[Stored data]
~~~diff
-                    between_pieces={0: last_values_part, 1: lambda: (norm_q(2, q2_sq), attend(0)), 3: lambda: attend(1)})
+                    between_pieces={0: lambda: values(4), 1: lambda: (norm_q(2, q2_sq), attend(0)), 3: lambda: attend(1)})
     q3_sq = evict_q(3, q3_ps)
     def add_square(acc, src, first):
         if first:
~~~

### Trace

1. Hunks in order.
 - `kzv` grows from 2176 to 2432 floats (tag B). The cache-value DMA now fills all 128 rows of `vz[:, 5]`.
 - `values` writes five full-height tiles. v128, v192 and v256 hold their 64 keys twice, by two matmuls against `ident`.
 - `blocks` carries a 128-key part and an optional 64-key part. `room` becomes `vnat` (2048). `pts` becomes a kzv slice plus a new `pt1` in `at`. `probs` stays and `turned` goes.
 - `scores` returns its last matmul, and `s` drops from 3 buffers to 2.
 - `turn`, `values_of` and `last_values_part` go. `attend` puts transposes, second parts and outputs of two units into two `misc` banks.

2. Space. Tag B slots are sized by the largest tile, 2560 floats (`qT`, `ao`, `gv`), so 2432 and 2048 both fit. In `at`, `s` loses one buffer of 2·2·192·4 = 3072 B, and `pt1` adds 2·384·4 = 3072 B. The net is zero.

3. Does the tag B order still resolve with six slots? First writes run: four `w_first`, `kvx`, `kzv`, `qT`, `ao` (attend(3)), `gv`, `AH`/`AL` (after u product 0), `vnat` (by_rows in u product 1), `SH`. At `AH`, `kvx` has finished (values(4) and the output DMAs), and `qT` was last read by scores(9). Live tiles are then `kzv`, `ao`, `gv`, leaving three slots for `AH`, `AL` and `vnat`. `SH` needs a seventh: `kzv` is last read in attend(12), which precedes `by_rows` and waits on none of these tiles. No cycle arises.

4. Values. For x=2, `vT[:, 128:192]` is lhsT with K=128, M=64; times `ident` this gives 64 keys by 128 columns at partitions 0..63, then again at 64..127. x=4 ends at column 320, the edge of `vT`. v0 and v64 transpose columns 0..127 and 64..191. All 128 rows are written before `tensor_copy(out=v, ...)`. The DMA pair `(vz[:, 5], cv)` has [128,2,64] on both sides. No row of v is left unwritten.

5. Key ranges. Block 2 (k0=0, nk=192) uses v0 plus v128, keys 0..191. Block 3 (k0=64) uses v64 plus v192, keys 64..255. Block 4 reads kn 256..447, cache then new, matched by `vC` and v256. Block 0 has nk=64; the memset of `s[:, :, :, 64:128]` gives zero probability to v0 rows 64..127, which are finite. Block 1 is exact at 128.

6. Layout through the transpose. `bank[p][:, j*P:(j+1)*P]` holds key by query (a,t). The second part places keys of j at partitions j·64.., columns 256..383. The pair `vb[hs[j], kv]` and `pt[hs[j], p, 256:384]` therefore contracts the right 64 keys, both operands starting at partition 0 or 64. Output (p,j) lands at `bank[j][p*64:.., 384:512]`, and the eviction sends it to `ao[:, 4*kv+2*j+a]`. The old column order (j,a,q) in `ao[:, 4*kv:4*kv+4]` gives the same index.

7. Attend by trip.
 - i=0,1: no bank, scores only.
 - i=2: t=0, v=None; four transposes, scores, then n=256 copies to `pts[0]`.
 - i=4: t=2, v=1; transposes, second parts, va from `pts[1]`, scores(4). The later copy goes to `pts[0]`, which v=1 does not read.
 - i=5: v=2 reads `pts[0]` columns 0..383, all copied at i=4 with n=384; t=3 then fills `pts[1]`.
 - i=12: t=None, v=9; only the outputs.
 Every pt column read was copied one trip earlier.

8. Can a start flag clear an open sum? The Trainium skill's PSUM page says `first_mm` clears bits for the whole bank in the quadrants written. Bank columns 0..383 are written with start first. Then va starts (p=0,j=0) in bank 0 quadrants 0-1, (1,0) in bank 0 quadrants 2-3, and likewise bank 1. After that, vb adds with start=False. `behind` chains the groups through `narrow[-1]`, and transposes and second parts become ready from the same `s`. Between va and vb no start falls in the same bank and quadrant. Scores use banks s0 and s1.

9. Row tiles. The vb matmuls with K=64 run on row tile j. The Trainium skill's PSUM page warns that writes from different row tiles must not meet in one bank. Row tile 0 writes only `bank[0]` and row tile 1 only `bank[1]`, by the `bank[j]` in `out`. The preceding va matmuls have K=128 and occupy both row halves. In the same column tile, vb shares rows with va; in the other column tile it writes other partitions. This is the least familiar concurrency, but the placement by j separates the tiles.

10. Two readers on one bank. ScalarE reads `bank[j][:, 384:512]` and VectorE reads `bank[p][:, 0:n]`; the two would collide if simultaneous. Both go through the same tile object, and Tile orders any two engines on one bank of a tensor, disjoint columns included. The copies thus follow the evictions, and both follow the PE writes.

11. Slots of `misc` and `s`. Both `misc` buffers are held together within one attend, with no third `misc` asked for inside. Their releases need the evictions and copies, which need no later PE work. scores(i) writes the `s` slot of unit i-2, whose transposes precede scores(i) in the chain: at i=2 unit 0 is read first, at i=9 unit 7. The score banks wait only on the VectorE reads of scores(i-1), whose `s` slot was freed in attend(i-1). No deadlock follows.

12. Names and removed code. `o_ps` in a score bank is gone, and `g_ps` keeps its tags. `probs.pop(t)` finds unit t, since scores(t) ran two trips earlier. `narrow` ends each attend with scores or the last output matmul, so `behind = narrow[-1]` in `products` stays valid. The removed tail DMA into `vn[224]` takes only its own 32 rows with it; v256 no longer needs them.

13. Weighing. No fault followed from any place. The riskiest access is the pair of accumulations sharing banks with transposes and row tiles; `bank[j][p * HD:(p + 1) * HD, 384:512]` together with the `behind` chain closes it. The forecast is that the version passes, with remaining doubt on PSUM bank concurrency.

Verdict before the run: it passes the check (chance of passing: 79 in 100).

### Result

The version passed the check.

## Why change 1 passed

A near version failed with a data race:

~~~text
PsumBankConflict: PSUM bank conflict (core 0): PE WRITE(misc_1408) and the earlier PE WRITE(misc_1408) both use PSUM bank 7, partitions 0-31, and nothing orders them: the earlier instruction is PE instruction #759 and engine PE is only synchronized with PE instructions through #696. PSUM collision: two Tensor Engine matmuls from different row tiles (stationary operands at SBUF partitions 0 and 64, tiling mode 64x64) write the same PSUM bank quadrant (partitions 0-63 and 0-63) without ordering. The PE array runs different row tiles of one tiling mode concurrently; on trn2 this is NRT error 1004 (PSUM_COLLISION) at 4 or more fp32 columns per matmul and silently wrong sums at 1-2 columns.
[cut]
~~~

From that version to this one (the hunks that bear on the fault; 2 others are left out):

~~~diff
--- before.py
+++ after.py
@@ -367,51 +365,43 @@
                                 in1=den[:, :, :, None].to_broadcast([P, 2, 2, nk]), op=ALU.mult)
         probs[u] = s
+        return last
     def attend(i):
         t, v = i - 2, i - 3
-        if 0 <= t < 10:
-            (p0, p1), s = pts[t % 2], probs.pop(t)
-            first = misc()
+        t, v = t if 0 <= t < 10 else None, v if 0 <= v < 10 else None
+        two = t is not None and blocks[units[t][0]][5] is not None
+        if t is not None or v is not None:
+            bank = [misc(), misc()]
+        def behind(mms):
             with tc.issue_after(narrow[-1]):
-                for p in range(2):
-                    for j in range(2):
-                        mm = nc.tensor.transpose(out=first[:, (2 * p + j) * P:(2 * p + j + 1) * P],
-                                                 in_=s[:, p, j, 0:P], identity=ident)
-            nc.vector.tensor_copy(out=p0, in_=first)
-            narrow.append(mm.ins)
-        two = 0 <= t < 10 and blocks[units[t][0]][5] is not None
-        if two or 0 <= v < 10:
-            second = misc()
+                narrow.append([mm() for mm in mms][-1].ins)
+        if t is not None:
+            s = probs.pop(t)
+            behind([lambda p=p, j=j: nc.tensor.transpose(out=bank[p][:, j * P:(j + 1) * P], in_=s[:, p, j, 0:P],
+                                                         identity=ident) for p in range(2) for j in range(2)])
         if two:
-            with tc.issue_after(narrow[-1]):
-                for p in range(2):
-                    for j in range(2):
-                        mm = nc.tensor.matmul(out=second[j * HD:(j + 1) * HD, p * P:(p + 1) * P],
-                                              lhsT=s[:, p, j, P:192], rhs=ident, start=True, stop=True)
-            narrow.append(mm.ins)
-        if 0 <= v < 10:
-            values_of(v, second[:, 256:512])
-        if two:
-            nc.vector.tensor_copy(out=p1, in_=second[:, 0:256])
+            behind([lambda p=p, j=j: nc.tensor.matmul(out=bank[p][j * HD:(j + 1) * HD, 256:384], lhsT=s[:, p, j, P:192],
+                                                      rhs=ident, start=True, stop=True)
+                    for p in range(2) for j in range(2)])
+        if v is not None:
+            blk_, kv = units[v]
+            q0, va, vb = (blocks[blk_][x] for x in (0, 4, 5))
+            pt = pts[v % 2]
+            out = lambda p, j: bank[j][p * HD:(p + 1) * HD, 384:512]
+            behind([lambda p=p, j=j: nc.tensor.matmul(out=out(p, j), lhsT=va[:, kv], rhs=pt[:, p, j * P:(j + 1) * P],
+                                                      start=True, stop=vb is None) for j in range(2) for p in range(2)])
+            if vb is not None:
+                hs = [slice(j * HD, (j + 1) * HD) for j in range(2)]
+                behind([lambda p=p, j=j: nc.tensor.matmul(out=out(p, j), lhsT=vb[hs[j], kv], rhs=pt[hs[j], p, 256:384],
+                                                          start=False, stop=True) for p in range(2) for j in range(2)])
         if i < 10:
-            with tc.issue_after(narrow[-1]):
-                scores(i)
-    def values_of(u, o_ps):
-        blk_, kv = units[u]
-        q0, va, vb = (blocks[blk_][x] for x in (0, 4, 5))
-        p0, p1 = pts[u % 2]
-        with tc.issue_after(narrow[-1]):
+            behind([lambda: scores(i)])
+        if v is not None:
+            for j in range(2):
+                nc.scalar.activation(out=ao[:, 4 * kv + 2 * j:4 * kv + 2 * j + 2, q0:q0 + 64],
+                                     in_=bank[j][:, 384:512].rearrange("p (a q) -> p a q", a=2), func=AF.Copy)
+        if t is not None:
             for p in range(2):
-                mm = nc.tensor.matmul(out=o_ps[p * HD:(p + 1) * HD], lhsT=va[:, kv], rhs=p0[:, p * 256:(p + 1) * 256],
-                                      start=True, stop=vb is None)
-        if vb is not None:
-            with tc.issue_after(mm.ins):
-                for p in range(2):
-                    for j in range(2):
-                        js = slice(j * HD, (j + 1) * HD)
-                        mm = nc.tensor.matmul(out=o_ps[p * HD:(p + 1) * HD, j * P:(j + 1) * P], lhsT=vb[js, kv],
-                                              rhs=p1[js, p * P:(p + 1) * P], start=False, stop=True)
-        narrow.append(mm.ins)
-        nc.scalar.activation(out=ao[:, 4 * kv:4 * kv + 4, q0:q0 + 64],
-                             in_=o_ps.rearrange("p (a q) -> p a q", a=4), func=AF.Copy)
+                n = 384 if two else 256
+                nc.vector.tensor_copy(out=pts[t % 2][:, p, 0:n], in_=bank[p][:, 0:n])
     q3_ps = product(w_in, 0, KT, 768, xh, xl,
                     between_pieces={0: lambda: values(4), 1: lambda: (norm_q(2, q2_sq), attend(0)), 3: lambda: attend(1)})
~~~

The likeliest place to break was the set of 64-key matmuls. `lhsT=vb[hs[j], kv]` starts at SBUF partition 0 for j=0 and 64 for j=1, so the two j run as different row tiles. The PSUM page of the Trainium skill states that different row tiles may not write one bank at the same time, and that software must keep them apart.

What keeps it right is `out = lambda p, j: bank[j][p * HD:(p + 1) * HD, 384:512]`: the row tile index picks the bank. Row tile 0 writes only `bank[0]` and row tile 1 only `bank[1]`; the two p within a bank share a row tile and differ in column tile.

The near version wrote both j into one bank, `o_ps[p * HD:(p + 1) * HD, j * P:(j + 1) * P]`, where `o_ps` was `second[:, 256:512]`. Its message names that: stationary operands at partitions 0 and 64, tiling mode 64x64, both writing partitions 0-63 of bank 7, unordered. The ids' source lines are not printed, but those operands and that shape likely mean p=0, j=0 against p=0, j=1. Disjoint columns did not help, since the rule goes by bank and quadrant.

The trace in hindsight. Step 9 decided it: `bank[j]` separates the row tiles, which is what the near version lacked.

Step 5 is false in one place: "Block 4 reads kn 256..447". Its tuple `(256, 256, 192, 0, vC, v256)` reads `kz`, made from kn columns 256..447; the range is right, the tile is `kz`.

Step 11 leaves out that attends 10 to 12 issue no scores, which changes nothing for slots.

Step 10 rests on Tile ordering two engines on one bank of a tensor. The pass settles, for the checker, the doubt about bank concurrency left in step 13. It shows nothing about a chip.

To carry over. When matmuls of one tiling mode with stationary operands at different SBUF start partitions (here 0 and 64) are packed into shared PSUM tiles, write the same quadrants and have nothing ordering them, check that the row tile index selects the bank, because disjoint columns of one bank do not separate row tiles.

**WHAT YOU WILL DO:**
From the start of the data to the line that holds "2. Space. Tag", retype each line exactly, with both ends included.

**SOLUTION TO THIS PROBLEM:**
~~~diff
-                    between_pieces={0: last_values_part, 1: lambda: (norm_q(2, q2_sq), attend(0)), 3: lambda: attend(1)})
+                    between_pieces={0: lambda: values(4), 1: lambda: (norm_q(2, q2_sq), attend(0)), 3: lambda: attend(1)})
     q3_sq = evict_q(3, q3_ps)
     def add_square(acc, src, first):
         if first:
~~~

### Trace

1. Hunks in order.
 - `kzv` grows from 2176 to 2432 floats (tag B). The cache-value DMA now fills all 128 rows of `vz[:, 5]`.
 - `values` writes five full-height tiles. v128, v192 and v256 hold their 64 keys twice, by two matmuls against `ident`.
 - `blocks` carries a 128-key part and an optional 64-key part. `room` becomes `vnat` (2048). `pts` becomes a kzv slice plus a new `pt1` in `at`. `probs` stays and `turned` goes.
 - `scores` returns its last matmul, and `s` drops from 3 buffers to 2.
 - `turn`, `values_of` and `last_values_part` go. `attend` puts transposes, second parts and outputs of two units into two `misc` banks.

2. Space. Tag B slots are sized by the largest tile, 2560 floats (`qT`, `ao`, `gv`), so 2432 and 2048 both fit. In `at`, `s` loses one buffer of 2·2·192·4 = 3072 B, and `pt1` adds 2·384·4 = 3072 B. The net is zero.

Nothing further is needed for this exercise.